- Work to be completed: Copy each line below exactly.

Collection entries:
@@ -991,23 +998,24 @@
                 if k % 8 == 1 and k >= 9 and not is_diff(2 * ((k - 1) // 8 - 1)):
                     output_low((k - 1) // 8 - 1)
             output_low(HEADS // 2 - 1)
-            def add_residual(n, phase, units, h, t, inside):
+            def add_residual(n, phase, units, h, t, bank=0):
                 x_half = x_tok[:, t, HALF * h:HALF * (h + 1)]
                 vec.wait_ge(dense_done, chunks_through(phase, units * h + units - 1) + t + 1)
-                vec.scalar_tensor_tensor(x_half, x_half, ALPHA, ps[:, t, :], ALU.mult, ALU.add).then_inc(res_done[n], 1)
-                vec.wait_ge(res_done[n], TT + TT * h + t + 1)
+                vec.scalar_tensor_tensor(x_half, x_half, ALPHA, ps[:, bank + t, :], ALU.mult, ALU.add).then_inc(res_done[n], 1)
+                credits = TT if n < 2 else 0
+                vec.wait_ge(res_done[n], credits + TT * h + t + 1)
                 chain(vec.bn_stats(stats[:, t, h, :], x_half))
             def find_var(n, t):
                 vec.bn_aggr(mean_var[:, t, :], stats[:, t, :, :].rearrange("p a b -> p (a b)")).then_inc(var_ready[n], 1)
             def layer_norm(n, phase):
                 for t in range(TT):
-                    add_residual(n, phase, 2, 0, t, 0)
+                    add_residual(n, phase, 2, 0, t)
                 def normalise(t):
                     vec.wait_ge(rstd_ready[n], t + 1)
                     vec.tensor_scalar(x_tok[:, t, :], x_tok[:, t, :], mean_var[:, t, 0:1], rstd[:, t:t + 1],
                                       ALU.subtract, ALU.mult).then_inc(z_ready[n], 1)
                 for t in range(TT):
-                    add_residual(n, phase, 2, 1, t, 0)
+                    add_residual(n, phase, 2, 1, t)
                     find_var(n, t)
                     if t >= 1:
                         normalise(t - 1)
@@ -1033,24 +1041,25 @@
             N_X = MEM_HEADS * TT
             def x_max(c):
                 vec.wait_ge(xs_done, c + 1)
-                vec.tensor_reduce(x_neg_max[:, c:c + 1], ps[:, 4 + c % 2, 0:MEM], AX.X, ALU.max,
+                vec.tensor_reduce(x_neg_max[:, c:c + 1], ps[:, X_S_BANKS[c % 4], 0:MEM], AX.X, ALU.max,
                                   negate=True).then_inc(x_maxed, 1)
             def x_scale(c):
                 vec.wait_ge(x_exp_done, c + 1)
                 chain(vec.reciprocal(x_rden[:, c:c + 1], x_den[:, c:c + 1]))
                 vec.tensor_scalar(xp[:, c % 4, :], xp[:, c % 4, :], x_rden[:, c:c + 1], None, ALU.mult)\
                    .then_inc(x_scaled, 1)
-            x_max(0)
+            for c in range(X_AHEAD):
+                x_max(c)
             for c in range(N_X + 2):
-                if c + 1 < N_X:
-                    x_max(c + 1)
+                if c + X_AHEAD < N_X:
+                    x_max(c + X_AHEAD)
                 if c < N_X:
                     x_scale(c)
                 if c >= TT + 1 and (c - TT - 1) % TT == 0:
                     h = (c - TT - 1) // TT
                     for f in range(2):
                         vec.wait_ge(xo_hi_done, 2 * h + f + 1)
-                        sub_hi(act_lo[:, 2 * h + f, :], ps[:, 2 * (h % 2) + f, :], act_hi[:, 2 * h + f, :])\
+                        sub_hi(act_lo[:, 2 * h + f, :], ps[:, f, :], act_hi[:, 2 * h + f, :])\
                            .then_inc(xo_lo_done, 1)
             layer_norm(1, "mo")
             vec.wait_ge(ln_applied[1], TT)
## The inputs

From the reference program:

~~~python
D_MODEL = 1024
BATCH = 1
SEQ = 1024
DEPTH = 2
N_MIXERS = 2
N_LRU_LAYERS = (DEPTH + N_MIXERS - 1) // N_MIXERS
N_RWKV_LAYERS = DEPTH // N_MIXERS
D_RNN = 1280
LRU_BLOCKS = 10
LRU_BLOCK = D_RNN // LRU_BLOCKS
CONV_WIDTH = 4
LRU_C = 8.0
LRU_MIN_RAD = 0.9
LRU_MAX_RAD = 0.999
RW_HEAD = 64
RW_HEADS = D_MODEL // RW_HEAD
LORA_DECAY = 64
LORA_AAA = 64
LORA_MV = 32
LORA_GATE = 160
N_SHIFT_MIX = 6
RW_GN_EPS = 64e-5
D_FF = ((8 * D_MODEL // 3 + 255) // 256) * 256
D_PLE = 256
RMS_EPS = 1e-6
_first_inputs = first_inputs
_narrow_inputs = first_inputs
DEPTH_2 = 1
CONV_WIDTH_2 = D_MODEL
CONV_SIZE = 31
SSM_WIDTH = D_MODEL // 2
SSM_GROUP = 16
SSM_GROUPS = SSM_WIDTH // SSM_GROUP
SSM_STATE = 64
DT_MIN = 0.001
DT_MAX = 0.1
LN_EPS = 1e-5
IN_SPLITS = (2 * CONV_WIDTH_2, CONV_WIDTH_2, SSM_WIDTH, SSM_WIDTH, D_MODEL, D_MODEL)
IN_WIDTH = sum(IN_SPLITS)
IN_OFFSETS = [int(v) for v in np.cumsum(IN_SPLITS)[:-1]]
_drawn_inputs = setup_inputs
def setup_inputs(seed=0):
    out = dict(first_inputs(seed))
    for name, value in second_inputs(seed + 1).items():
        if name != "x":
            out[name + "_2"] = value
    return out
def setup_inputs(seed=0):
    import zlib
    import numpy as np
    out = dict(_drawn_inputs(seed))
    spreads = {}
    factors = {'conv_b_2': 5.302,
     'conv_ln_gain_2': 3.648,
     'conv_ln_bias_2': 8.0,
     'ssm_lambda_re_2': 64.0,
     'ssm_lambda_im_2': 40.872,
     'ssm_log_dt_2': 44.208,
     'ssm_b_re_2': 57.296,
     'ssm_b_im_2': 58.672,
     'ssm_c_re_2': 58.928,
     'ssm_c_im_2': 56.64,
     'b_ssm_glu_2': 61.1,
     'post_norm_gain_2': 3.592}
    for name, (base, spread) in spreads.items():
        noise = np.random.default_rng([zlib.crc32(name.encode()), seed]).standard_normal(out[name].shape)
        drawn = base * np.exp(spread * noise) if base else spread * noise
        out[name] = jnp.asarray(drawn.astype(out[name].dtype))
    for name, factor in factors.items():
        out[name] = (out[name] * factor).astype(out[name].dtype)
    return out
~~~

- Task result:
@@ -991,23 +998,24 @@
                 if k % 8 == 1 and k >= 9 and not is_diff(2 * ((k - 1) // 8 - 1)):
                     output_low((k - 1) // 8 - 1)
             output_low(HEADS // 2 - 1)
-            def add_residual(n, phase, units, h, t, inside):
+            def add_residual(n, phase, units, h, t, bank=0):
                 x_half = x_tok[:, t, HALF * h:HALF * (h + 1)]
                 vec.wait_ge(dense_done, chunks_through(phase, units * h + units - 1) + t + 1)
-                vec.scalar_tensor_tensor(x_half, x_half, ALPHA, ps[:, t, :], ALU.mult, ALU.add).then_inc(res_done[n], 1)
-                vec.wait_ge(res_done[n], TT + TT * h + t + 1)
+                vec.scalar_tensor_tensor(x_half, x_half, ALPHA, ps[:, bank + t, :], ALU.mult, ALU.add).then_inc(res_done[n], 1)
+                credits = TT if n < 2 else 0
+                vec.wait_ge(res_done[n], credits + TT * h + t + 1)
                 chain(vec.bn_stats(stats[:, t, h, :], x_half))
             def find_var(n, t):
                 vec.bn_aggr(mean_var[:, t, :], stats[:, t, :, :].rearrange("p a b -> p (a b)")).then_inc(var_ready[n], 1)
             def layer_norm(n, phase):
                 for t in range(TT):
-                    add_residual(n, phase, 2, 0, t, 0)
+                    add_residual(n, phase, 2, 0, t)
                 def normalise(t):
                     vec.wait_ge(rstd_ready[n], t + 1)
                     vec.tensor_scalar(x_tok[:, t, :], x_tok[:, t, :], mean_var[:, t, 0:1], rstd[:, t:t + 1],
                                       ALU.subtract, ALU.mult).then_inc(z_ready[n], 1)
                 for t in range(TT):
-                    add_residual(n, phase, 2, 1, t, 0)
+                    add_residual(n, phase, 2, 1, t)
                     find_var(n, t)
                     if t >= 1:
                         normalise(t - 1)
@@ -1033,24 +1041,25 @@
             N_X = MEM_HEADS * TT
             def x_max(c):
                 vec.wait_ge(xs_done, c + 1)
-                vec.tensor_reduce(x_neg_max[:, c:c + 1], ps[:, 4 + c % 2, 0:MEM], AX.X, ALU.max,
+                vec.tensor_reduce(x_neg_max[:, c:c + 1], ps[:, X_S_BANKS[c % 4], 0:MEM], AX.X, ALU.max,
                                   negate=True).then_inc(x_maxed, 1)
             def x_scale(c):
                 vec.wait_ge(x_exp_done, c + 1)
                 chain(vec.reciprocal(x_rden[:, c:c + 1], x_den[:, c:c + 1]))
                 vec.tensor_scalar(xp[:, c % 4, :], xp[:, c % 4, :], x_rden[:, c:c + 1], None, ALU.mult)\
                    .then_inc(x_scaled, 1)
-            x_max(0)
+            for c in range(X_AHEAD):
+                x_max(c)
             for c in range(N_X + 2):
-                if c + 1 < N_X:
-                    x_max(c + 1)
+                if c + X_AHEAD < N_X:
+                    x_max(c + X_AHEAD)
                 if c < N_X:
                     x_scale(c)
                 if c >= TT + 1 and (c - TT - 1) % TT == 0:
                     h = (c - TT - 1) // TT
                     for f in range(2):
                         vec.wait_ge(xo_hi_done, 2 * h + f + 1)
-                        sub_hi(act_lo[:, 2 * h + f, :], ps[:, 2 * (h % 2) + f, :], act_hi[:, 2 * h + f, :])\
+                        sub_hi(act_lo[:, 2 * h + f, :], ps[:, f, :], act_hi[:, 2 * h + f, :])\
                            .then_inc(xo_lo_done, 1)
             layer_norm(1, "mo")
             vec.wait_ge(ln_applied[1], TT)
## The inputs

From the reference program:

~~~python
D_MODEL = 1024
BATCH = 1
SEQ = 1024
DEPTH = 2
N_MIXERS = 2
N_LRU_LAYERS = (DEPTH + N_MIXERS - 1) // N_MIXERS
N_RWKV_LAYERS = DEPTH // N_MIXERS
D_RNN = 1280
LRU_BLOCKS = 10
LRU_BLOCK = D_RNN // LRU_BLOCKS
CONV_WIDTH = 4
LRU_C = 8.0
LRU_MIN_RAD = 0.9
LRU_MAX_RAD = 0.999
RW_HEAD = 64
RW_HEADS = D_MODEL // RW_HEAD
LORA_DECAY = 64
LORA_AAA = 64
LORA_MV = 32
LORA_GATE = 160
N_SHIFT_MIX = 6
RW_GN_EPS = 64e-5
D_FF = ((8 * D_MODEL // 3 + 255) // 256) * 256
D_PLE = 256
RMS_EPS = 1e-6
_first_inputs = first_inputs
_narrow_inputs = first_inputs
DEPTH_2 = 1
CONV_WIDTH_2 = D_MODEL
CONV_SIZE = 31
SSM_WIDTH = D_MODEL // 2
SSM_GROUP = 16
SSM_GROUPS = SSM_WIDTH // SSM_GROUP
SSM_STATE = 64
DT_MIN = 0.001
DT_MAX = 0.1
LN_EPS = 1e-5
IN_SPLITS = (2 * CONV_WIDTH_2, CONV_WIDTH_2, SSM_WIDTH, SSM_WIDTH, D_MODEL, D_MODEL)
IN_WIDTH = sum(IN_SPLITS)
IN_OFFSETS = [int(v) for v in np.cumsum(IN_SPLITS)[:-1]]
_drawn_inputs = setup_inputs
def setup_inputs(seed=0):
    out = dict(first_inputs(seed))
    for name, value in second_inputs(seed + 1).items():
        if name != "x":
            out[name + "_2"] = value
    return out
def setup_inputs(seed=0):
    import zlib
    import numpy as np
    out = dict(_drawn_inputs(seed))
    spreads = {}
    factors = {'conv_b_2': 5.302,
     'conv_ln_gain_2': 3.648,
     'conv_ln_bias_2': 8.0,
     'ssm_lambda_re_2': 64.0,
     'ssm_lambda_im_2': 40.872,
     'ssm_log_dt_2': 44.208,
     'ssm_b_re_2': 57.296,
     'ssm_b_im_2': 58.672,
     'ssm_c_re_2': 58.928,
     'ssm_c_im_2': 56.64,
     'b_ssm_glu_2': 61.1,
     'post_norm_gain_2': 3.592}
    for name, (base, spread) in spreads.items():
        noise = np.random.default_rng([zlib.crc32(name.encode()), seed]).standard_normal(out[name].shape)
        drawn = base * np.exp(spread * noise) if base else spread * noise
        out[name] = jnp.asarray(drawn.astype(out[name].dtype))
    for name, factor in factors.items():
        out[name] = (out[name] * factor).astype(out[name].dtype)
    return out
~~~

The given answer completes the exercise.